━━━━━ ENTRIES PROVIDED
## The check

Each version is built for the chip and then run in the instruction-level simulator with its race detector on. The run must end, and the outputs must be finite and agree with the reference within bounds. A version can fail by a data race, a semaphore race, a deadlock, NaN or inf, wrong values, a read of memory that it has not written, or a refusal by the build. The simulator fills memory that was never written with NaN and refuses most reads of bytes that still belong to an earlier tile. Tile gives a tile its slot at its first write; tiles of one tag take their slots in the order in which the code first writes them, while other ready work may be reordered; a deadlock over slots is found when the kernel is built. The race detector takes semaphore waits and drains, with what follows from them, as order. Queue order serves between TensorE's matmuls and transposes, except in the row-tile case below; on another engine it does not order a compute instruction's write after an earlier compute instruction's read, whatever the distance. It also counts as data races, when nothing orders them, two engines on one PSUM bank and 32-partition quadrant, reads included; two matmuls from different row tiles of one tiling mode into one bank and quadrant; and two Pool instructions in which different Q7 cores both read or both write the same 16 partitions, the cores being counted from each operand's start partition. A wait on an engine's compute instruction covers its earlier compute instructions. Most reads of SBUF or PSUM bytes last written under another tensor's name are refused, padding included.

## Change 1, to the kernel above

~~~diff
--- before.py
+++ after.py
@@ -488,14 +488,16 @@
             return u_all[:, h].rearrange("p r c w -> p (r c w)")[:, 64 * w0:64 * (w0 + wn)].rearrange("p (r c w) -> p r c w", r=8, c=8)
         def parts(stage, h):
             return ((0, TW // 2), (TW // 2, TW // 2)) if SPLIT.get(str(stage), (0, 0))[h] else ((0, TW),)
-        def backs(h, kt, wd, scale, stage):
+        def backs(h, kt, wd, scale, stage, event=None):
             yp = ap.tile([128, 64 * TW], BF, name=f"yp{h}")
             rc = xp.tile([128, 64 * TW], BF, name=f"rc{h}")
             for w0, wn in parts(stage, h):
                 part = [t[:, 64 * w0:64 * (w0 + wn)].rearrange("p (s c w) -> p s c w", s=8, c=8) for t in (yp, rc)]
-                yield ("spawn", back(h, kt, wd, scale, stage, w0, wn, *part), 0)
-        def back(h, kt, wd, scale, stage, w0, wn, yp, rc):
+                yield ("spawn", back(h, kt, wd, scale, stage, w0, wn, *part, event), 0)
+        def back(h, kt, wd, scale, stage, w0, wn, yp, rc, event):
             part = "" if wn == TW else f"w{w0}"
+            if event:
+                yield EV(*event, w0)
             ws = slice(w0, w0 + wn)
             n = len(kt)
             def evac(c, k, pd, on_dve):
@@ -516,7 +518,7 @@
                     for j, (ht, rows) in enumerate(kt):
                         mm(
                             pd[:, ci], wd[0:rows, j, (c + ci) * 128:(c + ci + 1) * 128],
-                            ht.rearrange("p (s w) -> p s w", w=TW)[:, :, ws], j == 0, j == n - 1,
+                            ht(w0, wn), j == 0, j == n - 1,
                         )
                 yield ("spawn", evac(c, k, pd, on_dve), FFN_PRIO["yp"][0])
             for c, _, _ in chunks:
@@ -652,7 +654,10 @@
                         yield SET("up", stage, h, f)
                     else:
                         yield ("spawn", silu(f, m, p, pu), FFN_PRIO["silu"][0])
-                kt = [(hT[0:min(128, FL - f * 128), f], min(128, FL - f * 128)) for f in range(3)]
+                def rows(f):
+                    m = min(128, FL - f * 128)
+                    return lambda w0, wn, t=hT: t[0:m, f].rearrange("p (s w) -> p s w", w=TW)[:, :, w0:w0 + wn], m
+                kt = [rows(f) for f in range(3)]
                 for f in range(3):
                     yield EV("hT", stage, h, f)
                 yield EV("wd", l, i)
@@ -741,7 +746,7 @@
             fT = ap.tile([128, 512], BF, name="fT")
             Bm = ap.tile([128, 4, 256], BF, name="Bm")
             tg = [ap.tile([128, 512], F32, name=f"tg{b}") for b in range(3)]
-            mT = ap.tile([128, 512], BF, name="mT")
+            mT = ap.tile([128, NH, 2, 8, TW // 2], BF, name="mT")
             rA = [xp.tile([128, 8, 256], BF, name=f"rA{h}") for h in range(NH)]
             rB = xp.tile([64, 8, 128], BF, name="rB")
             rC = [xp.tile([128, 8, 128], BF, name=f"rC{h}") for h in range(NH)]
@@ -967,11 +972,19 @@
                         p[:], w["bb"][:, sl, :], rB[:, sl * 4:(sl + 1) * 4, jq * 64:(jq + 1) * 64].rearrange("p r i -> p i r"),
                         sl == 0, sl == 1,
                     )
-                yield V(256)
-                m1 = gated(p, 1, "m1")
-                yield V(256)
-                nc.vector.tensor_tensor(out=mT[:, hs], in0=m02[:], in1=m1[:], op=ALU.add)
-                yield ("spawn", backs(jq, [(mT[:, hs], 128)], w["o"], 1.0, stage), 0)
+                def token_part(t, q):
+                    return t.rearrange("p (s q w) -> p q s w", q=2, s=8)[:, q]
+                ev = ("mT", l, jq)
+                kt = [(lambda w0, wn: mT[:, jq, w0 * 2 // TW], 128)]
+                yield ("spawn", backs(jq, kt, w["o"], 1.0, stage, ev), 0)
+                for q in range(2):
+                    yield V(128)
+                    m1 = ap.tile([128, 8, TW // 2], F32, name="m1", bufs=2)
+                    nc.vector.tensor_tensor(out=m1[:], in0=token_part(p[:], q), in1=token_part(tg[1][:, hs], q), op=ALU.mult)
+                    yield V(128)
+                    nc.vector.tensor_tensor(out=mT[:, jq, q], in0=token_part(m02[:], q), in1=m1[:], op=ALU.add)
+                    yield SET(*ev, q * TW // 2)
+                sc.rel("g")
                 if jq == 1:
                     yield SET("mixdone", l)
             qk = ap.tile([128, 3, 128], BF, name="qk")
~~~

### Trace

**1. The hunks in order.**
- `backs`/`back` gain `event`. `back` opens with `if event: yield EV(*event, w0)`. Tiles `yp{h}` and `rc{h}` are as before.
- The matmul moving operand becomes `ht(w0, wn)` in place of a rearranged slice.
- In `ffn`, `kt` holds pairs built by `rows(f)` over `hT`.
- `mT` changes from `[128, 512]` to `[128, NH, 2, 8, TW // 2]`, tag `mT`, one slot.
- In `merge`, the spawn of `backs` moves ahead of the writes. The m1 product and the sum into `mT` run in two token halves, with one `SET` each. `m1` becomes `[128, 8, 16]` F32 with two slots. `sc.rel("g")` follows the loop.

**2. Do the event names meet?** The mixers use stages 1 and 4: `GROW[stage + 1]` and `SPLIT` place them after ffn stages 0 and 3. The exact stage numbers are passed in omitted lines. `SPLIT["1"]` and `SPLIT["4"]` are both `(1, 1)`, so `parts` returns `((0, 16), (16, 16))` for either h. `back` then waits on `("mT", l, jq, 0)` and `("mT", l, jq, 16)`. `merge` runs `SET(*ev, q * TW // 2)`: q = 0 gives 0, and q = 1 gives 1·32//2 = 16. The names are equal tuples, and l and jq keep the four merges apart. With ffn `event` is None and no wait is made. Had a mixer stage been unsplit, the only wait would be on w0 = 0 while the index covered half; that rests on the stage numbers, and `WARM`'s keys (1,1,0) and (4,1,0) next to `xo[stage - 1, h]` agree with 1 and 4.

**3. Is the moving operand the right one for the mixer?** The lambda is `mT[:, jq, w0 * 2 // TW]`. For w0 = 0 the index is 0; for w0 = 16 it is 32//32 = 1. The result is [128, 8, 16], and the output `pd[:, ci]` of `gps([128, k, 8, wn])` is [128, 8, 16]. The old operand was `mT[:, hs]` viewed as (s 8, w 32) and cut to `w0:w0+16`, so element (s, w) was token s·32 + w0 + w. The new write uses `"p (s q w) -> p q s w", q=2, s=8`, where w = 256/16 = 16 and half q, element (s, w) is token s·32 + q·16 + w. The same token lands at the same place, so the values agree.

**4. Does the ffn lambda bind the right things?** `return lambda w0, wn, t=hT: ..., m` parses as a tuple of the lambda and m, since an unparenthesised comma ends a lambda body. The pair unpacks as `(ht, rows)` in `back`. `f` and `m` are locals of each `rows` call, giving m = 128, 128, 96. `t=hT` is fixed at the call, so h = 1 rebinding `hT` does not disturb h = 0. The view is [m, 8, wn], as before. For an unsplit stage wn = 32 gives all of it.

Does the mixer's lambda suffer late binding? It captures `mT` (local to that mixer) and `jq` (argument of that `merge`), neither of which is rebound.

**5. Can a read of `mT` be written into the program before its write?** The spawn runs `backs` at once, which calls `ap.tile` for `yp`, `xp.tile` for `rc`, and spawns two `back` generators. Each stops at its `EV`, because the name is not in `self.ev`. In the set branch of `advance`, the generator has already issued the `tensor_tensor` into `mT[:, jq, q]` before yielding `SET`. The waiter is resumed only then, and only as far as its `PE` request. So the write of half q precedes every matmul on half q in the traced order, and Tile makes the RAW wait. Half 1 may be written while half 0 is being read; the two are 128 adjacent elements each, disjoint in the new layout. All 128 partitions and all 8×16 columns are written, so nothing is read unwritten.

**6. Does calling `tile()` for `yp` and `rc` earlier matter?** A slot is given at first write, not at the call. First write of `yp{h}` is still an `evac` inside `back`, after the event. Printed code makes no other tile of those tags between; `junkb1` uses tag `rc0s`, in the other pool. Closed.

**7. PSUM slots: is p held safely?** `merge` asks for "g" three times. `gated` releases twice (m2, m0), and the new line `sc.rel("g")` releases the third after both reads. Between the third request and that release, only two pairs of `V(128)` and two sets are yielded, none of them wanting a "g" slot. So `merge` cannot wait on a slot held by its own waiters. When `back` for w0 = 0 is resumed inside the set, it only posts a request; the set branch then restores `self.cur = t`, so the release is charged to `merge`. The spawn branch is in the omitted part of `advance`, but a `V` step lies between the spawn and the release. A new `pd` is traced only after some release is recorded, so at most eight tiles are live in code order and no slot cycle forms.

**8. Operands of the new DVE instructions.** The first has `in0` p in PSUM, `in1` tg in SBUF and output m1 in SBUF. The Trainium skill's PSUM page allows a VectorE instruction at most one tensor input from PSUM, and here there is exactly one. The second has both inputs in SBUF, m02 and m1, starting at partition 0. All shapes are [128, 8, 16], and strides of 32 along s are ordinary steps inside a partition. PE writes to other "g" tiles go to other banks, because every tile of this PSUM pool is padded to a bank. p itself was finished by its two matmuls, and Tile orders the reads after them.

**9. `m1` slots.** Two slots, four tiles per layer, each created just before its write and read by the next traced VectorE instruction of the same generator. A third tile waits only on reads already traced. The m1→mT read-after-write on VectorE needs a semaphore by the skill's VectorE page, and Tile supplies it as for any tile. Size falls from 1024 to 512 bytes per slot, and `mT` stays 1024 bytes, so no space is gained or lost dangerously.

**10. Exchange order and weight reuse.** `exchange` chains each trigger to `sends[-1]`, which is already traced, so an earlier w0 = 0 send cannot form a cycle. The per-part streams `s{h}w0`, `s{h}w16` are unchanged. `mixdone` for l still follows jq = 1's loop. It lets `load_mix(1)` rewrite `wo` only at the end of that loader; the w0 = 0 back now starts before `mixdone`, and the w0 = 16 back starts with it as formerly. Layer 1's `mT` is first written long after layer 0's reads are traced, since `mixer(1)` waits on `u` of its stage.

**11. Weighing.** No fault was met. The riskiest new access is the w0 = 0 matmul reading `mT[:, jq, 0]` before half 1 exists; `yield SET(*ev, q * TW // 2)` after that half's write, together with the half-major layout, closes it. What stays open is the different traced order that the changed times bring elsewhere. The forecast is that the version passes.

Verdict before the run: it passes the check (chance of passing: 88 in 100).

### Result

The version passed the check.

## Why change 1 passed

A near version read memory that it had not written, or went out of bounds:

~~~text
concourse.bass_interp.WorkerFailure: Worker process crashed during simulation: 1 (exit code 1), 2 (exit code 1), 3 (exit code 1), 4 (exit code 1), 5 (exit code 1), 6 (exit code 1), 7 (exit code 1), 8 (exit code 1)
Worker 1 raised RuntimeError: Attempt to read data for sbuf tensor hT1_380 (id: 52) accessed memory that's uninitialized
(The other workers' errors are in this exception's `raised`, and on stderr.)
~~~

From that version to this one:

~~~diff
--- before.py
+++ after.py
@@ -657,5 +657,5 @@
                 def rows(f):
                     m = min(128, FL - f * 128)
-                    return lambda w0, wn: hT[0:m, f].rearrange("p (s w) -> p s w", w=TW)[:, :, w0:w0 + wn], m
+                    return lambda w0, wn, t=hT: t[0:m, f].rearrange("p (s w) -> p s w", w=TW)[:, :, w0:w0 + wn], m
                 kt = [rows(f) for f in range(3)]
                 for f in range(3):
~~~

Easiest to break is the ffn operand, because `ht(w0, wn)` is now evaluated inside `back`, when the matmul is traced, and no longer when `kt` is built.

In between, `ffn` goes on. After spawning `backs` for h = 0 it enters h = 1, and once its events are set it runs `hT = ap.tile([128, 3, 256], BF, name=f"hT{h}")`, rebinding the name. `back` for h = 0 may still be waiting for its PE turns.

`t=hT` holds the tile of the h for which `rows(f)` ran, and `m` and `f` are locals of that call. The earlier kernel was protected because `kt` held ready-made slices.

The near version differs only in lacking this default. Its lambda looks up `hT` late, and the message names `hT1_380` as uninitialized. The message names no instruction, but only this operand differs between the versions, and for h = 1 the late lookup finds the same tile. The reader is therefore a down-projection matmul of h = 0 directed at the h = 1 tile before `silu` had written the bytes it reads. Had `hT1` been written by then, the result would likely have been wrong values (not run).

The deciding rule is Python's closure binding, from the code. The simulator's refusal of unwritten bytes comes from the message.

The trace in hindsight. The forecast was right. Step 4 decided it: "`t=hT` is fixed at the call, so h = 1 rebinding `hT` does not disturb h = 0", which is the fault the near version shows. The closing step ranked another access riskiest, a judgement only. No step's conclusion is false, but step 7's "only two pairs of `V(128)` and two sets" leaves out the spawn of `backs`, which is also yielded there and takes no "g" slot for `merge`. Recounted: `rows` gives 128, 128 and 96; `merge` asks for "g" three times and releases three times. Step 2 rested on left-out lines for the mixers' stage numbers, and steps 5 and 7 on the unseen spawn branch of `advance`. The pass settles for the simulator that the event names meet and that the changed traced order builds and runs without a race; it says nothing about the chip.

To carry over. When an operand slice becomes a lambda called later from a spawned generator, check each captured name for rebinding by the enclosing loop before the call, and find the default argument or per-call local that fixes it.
━━━━━━━━━━
EXERCISE PROMPT :: Look through the entries above, find each line containing "stays", and copy it.

TASK OUTPUT ::
**9. `m1` slots.** Two slots, four tiles per layer, each created just before its write and read by the next traced VectorE instruction of the same generator. A third tile waits only on reads already traced. The m1→mT read-after-write on VectorE needs a semaphore by the skill's VectorE page, and Tile supplies it as for any tile. Size falls from 1024 to 512 bytes per slot, and `mT` stays 1024 bytes, so no space is gained or lost dangerously.
**11. Weighing.** No fault was met. The riskiest new access is the w0 = 0 matmul reading `mT[:, jq, 0]` before half 1 exists; `yield SET(*ev, q * TW // 2)` after that half's write, together with the half-major layout, closes it. What stays open is the different traced order that the changed times bring elsewhere. The forecast is that the version passes.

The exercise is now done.